From the records below, pull each line that has "gates".

Entries taken from a collection:
......
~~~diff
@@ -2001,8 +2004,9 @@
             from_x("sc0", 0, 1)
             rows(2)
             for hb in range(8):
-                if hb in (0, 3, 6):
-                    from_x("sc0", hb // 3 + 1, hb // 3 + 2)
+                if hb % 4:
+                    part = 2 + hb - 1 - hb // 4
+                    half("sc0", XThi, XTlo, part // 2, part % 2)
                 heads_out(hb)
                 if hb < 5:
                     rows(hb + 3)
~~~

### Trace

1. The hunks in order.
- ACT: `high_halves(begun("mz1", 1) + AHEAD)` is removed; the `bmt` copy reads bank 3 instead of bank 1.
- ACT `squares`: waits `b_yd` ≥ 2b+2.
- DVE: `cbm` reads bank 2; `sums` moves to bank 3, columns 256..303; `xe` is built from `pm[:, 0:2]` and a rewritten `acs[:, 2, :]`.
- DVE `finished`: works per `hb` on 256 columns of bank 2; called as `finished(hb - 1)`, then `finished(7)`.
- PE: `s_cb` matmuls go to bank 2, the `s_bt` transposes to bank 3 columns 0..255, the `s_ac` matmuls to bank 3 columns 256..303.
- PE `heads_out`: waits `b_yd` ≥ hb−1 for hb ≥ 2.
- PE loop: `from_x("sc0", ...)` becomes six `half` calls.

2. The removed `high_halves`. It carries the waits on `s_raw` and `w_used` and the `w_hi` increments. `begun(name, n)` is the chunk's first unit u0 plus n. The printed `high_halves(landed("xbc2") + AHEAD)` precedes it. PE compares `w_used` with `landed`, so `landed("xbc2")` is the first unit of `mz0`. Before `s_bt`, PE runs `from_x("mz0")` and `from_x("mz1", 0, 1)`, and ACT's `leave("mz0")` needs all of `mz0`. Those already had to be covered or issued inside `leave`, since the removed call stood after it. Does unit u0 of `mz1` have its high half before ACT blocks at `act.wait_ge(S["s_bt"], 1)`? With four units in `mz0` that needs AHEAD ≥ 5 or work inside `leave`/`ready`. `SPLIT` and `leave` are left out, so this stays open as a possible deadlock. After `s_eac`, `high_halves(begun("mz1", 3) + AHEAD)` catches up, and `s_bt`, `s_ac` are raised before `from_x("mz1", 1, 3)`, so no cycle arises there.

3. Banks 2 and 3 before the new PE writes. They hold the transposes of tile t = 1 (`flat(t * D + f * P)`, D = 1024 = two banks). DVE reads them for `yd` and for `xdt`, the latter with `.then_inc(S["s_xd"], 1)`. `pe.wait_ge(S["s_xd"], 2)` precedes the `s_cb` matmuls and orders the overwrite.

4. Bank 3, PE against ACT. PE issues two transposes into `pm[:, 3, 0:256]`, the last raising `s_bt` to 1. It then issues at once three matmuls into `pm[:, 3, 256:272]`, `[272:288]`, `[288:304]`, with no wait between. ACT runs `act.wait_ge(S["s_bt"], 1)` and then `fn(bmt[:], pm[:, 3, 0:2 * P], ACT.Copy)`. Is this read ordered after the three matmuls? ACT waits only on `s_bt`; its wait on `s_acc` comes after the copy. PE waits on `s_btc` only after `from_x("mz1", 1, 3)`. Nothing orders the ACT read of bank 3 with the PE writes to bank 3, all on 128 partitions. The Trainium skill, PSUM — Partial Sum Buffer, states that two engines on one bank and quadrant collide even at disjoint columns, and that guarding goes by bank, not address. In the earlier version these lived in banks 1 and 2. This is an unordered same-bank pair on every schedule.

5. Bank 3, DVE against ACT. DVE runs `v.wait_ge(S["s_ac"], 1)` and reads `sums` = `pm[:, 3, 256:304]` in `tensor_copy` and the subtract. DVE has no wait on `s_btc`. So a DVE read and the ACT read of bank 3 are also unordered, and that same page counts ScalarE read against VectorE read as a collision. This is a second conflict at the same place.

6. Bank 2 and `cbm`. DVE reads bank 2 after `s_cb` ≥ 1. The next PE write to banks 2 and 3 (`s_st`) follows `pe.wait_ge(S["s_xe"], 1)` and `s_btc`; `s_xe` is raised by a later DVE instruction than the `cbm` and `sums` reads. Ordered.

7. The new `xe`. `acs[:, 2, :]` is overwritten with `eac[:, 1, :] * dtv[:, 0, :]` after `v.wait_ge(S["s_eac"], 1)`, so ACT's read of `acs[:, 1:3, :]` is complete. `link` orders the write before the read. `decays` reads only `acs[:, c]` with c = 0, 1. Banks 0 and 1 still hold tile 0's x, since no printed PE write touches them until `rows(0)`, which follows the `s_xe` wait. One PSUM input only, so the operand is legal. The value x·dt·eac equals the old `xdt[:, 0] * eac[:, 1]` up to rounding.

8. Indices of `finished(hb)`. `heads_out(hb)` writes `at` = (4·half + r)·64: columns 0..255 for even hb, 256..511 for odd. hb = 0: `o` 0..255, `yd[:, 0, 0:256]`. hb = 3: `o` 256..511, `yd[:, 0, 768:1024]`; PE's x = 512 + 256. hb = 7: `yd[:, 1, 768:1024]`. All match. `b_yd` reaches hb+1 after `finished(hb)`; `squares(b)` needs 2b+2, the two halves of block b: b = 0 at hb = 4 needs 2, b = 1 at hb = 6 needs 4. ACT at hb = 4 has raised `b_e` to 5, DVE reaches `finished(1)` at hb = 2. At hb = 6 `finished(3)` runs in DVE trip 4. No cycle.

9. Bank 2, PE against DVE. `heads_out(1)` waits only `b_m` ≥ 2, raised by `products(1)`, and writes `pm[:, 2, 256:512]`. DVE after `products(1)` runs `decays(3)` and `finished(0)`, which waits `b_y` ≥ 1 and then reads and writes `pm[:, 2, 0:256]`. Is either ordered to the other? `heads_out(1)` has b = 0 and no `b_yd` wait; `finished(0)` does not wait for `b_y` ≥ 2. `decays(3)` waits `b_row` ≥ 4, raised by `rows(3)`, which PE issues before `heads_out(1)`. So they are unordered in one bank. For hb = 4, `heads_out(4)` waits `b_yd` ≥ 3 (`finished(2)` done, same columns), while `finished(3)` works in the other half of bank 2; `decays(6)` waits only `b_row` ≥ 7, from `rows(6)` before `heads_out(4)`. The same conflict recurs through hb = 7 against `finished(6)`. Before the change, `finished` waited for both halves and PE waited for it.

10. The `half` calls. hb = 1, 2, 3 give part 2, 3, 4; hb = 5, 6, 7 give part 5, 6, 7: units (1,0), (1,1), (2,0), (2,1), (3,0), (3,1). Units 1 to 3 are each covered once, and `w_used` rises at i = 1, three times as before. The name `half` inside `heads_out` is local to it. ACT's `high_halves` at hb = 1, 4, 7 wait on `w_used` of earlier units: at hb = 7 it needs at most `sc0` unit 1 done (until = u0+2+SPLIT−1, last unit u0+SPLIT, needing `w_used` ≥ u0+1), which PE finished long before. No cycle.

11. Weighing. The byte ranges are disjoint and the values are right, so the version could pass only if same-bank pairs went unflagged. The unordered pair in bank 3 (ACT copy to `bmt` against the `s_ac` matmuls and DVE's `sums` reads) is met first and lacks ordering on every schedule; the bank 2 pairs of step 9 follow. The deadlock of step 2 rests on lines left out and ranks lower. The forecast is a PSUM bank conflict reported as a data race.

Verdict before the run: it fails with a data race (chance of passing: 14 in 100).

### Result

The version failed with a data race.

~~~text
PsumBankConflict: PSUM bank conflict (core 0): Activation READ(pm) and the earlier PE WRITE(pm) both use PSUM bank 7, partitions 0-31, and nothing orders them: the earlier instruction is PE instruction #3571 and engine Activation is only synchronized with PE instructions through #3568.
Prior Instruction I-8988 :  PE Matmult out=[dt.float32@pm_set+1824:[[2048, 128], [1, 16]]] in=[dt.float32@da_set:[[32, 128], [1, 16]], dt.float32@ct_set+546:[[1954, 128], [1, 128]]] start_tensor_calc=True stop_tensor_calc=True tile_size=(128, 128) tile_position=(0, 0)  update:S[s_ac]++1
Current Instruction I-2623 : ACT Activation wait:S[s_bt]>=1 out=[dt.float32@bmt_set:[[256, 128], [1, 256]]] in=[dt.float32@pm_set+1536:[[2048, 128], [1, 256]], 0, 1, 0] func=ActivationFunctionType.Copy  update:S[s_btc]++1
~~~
......
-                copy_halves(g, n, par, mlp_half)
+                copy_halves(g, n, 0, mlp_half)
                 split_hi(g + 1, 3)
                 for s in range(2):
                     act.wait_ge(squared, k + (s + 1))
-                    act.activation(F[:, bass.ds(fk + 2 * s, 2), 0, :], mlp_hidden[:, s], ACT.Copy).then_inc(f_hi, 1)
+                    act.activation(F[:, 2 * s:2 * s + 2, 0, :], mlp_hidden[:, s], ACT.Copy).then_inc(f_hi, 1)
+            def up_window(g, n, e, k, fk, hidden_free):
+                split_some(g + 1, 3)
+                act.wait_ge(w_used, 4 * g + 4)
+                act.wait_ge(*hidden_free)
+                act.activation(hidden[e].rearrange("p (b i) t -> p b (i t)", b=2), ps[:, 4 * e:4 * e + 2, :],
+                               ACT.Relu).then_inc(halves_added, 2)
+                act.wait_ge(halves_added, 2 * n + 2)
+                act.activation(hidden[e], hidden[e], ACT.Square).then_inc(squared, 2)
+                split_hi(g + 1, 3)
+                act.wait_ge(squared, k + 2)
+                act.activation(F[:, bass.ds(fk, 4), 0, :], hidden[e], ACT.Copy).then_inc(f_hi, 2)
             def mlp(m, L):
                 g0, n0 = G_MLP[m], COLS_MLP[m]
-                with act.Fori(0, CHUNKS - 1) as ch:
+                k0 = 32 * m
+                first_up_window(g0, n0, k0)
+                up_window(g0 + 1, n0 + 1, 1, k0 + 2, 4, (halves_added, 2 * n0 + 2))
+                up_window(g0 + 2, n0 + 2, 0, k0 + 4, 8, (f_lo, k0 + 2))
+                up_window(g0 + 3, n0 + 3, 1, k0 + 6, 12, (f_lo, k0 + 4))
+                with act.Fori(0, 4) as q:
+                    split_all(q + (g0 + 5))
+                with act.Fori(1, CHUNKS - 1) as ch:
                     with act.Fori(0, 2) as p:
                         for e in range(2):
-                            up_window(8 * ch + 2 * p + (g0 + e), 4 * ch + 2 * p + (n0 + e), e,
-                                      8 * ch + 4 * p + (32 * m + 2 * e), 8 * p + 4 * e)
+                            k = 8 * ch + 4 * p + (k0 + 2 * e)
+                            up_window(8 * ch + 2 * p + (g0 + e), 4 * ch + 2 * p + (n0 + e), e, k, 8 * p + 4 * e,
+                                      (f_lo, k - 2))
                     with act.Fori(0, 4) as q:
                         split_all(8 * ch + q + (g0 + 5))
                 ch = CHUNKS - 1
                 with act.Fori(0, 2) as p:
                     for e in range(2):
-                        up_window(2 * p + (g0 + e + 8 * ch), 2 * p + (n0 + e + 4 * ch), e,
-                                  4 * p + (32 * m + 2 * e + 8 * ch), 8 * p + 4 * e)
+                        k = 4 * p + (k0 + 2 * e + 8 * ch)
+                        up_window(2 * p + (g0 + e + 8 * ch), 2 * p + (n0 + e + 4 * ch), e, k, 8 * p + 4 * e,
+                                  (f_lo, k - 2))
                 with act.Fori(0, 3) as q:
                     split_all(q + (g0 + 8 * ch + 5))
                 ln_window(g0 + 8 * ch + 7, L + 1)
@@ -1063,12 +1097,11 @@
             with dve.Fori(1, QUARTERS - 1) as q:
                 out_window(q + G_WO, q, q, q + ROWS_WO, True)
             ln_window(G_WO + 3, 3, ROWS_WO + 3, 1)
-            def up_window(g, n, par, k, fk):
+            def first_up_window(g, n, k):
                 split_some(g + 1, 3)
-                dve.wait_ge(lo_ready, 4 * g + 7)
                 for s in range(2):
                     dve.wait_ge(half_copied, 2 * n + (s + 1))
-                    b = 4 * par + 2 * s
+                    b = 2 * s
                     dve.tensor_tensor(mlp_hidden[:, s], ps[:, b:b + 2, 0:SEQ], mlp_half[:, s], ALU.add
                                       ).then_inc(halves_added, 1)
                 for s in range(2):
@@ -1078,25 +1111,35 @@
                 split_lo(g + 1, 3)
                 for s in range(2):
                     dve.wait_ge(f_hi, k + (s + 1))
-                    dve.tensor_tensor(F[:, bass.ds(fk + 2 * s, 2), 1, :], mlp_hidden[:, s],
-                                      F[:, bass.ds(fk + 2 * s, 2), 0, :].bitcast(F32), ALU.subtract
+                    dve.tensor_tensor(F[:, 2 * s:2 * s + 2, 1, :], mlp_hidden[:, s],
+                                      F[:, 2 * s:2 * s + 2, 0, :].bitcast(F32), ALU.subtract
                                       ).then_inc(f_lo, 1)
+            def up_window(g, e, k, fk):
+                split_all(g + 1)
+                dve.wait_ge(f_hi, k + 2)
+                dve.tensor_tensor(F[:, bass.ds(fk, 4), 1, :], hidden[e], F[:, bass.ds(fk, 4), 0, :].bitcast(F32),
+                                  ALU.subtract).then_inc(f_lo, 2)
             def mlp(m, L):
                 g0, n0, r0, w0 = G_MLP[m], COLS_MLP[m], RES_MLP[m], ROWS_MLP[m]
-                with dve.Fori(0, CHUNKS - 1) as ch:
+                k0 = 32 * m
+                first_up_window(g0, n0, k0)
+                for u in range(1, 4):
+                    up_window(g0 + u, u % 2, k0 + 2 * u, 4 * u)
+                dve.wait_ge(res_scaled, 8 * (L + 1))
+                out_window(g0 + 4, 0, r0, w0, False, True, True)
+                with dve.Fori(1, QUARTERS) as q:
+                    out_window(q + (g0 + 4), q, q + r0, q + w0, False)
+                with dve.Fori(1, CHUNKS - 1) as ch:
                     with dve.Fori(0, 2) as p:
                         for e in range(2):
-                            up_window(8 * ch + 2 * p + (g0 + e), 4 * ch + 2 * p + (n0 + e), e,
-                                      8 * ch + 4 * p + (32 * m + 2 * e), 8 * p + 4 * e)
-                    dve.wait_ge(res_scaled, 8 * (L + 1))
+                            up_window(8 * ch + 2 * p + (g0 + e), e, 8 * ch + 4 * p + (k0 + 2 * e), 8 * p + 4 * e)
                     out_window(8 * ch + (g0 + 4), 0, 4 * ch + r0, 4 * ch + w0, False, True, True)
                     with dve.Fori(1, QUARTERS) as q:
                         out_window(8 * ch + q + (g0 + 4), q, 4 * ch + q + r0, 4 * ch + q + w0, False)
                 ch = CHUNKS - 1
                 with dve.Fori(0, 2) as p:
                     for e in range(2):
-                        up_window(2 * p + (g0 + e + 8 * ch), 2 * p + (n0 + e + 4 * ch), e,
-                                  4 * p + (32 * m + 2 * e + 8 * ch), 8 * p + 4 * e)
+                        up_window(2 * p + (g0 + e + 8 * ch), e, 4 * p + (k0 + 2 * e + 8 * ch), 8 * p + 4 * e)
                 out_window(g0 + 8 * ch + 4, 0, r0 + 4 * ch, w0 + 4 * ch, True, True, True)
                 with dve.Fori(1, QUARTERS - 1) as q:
......
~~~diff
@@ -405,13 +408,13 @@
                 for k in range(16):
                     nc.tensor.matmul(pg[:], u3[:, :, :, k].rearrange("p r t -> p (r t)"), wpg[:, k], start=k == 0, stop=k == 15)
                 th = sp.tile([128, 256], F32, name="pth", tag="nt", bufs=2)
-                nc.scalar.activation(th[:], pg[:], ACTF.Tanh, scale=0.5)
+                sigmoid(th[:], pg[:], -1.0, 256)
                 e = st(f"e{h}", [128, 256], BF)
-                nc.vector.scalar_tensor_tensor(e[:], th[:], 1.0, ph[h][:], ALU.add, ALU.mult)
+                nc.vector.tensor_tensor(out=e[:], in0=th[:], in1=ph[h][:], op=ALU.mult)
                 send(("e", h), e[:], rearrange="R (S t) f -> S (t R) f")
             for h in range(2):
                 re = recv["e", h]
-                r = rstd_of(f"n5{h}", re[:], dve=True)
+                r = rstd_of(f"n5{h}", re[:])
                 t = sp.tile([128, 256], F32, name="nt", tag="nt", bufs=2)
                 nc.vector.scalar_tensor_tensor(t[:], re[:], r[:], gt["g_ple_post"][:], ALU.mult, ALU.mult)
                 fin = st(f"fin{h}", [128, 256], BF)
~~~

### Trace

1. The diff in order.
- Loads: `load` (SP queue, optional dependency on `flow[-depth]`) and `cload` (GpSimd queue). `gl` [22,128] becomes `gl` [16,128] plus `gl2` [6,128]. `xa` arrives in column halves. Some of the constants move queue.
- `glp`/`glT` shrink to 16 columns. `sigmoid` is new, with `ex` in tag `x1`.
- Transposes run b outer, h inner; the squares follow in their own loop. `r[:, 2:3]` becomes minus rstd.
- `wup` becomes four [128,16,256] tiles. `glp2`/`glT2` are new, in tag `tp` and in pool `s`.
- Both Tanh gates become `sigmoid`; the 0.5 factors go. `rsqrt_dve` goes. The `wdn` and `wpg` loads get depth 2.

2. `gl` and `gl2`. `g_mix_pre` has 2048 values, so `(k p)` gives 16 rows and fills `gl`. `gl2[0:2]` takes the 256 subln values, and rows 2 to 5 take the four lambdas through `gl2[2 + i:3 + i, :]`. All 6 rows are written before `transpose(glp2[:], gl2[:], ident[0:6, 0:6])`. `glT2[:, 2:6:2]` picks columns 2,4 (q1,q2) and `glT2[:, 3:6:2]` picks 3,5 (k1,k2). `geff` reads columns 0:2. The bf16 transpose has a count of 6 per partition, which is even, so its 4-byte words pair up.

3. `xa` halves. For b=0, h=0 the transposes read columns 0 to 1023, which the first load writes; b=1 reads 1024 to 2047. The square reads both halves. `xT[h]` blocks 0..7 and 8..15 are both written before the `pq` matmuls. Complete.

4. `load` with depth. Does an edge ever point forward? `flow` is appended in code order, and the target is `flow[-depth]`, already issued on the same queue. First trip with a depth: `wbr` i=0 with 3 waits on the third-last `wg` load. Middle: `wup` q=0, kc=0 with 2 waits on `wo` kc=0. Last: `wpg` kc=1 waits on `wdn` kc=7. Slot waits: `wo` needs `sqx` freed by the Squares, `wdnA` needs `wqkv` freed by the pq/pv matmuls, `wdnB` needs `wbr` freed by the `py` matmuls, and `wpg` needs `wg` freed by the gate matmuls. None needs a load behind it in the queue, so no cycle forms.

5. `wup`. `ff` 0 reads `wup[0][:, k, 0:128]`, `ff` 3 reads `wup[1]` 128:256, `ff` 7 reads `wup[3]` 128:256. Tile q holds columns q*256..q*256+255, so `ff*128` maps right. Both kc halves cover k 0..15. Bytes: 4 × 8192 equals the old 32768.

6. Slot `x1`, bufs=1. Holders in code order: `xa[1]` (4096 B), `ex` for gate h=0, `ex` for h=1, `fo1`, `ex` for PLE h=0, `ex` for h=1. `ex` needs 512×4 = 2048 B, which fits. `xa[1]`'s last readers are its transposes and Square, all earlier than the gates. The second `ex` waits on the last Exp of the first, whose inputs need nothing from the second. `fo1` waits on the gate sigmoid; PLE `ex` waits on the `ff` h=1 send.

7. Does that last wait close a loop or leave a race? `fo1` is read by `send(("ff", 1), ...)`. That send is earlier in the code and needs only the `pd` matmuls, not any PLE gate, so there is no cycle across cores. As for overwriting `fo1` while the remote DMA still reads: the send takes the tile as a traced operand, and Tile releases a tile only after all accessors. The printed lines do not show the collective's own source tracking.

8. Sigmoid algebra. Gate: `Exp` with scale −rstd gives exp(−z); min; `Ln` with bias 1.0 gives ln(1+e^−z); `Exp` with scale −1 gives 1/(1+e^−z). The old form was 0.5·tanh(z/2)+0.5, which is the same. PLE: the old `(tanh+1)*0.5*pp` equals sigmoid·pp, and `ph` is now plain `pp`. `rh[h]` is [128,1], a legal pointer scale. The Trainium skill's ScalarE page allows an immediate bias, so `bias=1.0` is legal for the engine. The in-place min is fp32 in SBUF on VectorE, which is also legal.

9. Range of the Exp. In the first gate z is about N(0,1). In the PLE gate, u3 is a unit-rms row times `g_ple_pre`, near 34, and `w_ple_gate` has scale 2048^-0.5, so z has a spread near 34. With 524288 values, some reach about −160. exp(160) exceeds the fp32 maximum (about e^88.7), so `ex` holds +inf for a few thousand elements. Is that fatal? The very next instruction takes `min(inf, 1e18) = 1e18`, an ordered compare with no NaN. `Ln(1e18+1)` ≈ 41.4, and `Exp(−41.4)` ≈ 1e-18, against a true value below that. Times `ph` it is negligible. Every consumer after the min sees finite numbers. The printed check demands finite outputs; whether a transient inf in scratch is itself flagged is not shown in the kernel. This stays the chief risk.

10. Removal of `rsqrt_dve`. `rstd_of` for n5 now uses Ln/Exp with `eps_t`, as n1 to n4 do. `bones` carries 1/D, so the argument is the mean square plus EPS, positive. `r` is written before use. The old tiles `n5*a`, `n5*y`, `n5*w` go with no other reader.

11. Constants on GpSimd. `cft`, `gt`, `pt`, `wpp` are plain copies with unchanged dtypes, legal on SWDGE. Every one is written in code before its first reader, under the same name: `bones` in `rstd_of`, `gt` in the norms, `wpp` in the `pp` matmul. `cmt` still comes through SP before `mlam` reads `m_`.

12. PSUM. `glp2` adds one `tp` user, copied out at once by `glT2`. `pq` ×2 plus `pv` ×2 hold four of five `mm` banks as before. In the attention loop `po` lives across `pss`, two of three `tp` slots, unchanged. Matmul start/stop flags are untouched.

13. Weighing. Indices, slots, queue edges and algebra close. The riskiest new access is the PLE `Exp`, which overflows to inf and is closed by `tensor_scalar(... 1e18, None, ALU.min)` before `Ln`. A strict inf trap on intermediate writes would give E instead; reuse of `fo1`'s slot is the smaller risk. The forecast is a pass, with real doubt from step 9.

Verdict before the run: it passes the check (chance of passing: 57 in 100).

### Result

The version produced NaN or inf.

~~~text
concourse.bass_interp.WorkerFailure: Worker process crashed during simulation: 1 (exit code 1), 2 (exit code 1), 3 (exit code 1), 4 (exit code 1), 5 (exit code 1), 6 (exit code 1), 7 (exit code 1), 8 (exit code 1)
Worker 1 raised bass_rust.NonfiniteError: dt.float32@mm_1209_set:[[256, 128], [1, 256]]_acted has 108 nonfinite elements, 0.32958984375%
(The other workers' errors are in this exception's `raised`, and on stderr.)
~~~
......
COMPLETED TASK:
- Both Tanh gates become `sigmoid`; the 0.5 factors go. `rsqrt_dve` goes. The `wdn` and `wpg` loads get depth 2.
6. Slot `x1`, bufs=1. Holders in code order: `xa[1]` (4096 B), `ex` for gate h=0, `ex` for h=1, `fo1`, `ex` for PLE h=0, `ex` for h=1. `ex` needs 512×4 = 2048 B, which fits. `xa[1]`'s last readers are its transposes and Square, all earlier than the gates. The second `ex` waits on the last Exp of the first, whose inputs need nothing from the second. `fo1` waits on the gate sigmoid; PLE `ex` waits on the `ff` h=1 send.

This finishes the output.